---- GIVEN INFORMATION

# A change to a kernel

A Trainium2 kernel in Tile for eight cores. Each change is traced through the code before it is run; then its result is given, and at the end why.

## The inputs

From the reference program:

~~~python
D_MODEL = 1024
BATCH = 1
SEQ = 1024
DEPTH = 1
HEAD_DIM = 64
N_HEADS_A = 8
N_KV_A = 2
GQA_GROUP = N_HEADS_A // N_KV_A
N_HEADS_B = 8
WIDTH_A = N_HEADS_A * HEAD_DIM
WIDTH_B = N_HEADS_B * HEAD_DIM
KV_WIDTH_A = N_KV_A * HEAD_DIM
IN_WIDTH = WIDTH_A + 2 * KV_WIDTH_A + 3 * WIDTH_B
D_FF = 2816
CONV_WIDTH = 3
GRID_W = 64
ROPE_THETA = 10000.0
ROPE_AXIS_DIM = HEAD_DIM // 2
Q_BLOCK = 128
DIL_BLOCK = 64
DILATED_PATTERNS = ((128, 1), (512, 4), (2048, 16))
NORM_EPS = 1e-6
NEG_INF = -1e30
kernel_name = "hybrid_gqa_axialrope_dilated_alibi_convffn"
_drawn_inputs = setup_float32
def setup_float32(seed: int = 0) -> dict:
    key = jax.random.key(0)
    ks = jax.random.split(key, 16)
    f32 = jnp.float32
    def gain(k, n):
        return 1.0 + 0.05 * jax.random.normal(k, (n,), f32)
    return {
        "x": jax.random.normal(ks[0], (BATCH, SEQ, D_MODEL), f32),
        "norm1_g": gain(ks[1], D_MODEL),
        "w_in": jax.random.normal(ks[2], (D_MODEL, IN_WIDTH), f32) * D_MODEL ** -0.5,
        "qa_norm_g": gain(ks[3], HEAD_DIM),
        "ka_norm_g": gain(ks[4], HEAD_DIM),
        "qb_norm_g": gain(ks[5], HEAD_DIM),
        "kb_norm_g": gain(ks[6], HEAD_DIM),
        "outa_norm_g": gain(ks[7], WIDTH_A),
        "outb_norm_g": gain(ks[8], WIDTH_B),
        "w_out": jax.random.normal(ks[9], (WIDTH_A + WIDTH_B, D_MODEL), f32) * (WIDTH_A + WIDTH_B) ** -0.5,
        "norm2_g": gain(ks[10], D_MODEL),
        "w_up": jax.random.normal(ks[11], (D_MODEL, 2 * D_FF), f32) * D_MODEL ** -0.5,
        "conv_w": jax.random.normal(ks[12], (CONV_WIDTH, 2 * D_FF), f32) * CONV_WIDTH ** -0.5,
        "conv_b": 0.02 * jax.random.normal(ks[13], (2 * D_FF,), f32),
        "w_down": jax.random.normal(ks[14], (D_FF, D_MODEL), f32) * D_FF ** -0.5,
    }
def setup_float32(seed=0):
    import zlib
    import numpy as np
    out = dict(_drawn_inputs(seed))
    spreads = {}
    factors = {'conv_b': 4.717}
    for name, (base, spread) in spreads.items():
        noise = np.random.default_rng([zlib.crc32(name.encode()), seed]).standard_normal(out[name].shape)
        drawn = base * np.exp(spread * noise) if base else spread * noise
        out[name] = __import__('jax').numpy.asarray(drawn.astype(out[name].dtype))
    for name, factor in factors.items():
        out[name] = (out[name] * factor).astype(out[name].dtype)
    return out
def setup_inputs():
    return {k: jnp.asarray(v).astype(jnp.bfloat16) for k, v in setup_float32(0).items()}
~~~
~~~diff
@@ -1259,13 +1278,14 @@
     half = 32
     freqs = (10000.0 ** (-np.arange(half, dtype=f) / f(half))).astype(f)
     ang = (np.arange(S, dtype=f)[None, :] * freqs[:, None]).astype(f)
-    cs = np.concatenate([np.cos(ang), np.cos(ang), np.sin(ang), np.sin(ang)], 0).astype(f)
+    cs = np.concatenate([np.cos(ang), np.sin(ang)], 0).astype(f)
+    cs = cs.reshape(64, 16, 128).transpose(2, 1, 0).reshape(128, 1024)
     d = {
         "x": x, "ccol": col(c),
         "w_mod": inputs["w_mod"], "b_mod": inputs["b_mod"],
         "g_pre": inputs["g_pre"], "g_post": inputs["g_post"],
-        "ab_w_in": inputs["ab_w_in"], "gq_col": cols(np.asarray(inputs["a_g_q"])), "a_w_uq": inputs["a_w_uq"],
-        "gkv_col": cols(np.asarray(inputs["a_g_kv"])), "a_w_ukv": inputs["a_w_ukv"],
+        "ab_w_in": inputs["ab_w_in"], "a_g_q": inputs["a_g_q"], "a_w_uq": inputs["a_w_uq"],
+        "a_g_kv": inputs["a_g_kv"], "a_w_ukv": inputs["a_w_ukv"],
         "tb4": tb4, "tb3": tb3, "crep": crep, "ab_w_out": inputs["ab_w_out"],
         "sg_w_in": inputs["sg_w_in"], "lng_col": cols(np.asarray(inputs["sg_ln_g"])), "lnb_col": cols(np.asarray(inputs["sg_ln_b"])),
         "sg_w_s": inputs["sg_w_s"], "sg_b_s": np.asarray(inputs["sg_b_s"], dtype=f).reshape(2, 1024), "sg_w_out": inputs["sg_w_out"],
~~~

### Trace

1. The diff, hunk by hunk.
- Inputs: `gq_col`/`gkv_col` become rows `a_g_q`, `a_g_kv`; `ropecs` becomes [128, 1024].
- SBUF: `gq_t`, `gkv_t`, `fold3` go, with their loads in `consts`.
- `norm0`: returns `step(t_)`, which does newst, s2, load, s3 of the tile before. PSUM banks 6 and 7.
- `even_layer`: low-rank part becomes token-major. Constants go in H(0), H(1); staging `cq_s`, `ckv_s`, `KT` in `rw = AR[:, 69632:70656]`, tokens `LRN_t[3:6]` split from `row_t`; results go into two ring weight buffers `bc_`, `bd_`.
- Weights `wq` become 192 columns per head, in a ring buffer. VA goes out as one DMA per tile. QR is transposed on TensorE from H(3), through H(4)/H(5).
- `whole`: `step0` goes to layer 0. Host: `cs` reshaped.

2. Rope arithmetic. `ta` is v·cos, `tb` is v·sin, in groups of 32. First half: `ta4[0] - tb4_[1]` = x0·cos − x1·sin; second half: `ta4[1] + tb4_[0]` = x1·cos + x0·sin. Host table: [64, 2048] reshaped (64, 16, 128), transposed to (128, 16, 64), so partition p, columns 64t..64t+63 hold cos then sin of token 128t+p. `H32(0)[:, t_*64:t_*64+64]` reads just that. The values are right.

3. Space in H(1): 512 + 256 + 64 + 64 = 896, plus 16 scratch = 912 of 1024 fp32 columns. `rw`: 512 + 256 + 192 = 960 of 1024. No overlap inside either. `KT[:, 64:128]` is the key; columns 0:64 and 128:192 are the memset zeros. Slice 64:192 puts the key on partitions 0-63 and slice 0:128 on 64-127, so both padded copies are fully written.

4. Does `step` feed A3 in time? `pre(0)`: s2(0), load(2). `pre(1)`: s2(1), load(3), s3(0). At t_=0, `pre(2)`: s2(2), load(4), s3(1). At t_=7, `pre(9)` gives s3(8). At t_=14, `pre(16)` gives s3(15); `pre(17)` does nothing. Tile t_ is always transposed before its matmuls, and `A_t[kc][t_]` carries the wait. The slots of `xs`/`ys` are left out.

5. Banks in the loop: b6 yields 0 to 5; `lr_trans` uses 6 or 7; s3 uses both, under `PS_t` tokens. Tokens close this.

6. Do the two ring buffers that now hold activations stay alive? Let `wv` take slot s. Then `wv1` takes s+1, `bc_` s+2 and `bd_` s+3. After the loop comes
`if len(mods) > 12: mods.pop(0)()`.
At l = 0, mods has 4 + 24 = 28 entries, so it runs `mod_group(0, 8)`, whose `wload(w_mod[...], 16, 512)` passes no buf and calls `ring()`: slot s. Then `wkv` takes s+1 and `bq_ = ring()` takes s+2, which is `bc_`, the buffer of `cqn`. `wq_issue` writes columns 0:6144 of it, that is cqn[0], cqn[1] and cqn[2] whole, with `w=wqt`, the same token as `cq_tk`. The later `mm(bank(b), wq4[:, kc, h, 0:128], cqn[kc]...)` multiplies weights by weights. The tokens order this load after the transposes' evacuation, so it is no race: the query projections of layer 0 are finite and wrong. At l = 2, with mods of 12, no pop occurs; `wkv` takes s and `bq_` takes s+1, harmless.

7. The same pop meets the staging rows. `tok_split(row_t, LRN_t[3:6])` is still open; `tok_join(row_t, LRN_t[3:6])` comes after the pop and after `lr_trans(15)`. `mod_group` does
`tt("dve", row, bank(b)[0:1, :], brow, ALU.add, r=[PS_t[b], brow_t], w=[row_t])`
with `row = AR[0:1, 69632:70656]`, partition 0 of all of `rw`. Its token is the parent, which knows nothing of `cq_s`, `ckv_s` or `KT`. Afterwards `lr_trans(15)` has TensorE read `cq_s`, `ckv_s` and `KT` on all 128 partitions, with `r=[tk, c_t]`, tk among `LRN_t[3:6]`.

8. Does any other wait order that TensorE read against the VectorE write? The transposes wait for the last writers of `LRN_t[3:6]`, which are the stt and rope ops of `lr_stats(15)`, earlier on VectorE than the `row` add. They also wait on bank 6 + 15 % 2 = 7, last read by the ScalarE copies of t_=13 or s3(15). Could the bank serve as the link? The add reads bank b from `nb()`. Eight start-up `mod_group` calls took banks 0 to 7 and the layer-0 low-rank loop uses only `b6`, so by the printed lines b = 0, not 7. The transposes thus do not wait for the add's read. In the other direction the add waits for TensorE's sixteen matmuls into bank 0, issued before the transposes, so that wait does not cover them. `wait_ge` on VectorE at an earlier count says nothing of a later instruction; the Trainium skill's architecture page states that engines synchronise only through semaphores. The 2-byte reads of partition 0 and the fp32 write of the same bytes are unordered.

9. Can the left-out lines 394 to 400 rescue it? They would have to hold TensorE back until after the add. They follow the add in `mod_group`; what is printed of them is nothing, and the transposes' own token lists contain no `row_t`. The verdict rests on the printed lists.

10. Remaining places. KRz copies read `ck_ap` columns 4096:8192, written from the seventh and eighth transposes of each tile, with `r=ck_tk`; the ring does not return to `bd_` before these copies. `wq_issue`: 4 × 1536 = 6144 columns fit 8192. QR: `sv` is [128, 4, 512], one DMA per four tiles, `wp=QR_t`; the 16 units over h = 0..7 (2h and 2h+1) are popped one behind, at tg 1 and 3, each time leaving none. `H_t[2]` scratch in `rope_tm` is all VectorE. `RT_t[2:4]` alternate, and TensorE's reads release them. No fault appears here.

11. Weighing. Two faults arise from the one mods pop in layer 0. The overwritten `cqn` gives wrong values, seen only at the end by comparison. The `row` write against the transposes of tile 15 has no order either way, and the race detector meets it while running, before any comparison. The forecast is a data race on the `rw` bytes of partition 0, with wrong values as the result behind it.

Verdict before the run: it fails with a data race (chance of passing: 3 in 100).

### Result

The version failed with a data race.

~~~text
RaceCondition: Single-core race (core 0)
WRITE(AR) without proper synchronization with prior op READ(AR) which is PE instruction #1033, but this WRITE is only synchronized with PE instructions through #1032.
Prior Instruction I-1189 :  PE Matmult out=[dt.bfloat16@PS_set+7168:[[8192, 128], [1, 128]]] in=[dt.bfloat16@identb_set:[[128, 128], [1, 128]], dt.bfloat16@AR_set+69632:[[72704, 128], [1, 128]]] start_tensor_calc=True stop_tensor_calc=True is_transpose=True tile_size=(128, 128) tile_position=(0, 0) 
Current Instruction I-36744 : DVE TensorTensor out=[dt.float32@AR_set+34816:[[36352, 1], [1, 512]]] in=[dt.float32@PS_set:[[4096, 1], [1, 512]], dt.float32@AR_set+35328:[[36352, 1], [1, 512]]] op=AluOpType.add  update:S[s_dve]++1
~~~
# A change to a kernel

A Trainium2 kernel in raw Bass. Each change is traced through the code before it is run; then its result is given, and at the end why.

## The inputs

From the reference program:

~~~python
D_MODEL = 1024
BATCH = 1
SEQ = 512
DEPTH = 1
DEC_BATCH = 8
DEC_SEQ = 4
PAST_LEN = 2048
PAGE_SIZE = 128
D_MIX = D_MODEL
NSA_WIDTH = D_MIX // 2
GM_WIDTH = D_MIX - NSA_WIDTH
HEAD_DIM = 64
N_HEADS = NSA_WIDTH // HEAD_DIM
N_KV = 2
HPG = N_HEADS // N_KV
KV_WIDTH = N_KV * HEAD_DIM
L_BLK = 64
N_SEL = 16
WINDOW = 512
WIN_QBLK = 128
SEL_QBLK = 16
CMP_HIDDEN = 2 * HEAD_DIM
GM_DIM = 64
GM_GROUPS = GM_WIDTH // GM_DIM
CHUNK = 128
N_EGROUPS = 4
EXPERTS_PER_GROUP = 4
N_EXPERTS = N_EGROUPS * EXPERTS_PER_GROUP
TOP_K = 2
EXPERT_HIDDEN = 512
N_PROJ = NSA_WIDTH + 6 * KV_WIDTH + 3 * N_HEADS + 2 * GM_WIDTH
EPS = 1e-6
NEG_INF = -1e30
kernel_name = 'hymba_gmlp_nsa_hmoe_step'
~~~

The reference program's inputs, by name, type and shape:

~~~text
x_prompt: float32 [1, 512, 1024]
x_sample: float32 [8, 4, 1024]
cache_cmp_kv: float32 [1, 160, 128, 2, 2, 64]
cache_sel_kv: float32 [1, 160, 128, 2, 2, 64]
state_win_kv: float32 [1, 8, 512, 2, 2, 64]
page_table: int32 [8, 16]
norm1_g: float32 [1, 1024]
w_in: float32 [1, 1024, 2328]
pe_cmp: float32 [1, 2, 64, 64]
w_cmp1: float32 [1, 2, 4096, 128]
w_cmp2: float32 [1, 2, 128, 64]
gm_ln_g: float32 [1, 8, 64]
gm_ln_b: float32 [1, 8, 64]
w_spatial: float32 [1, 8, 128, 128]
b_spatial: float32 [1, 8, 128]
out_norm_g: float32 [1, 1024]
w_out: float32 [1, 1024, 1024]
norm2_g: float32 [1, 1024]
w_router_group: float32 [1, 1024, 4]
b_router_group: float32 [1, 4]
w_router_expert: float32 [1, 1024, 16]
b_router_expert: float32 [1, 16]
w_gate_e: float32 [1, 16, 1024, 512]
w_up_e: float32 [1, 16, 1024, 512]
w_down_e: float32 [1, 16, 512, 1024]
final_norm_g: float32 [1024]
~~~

--------

* WORK TASK: Once you have identified the lines above that contain "becomes", copy each of them.

* TASK ANSWER:
- Inputs: `gq_col`/`gkv_col` become rows `a_g_q`, `a_g_kv`; `ropecs` becomes [128, 1024].
- `even_layer`: low-rank part becomes token-major. Constants go in H(0), H(1); staging `cq_s`, `ckv_s`, `KT` in `rw = AR[:, 69632:70656]`, tokens `LRN_t[3:6]` split from `row_t`; results go into two ring weight buffers `bc_`, `bd_`.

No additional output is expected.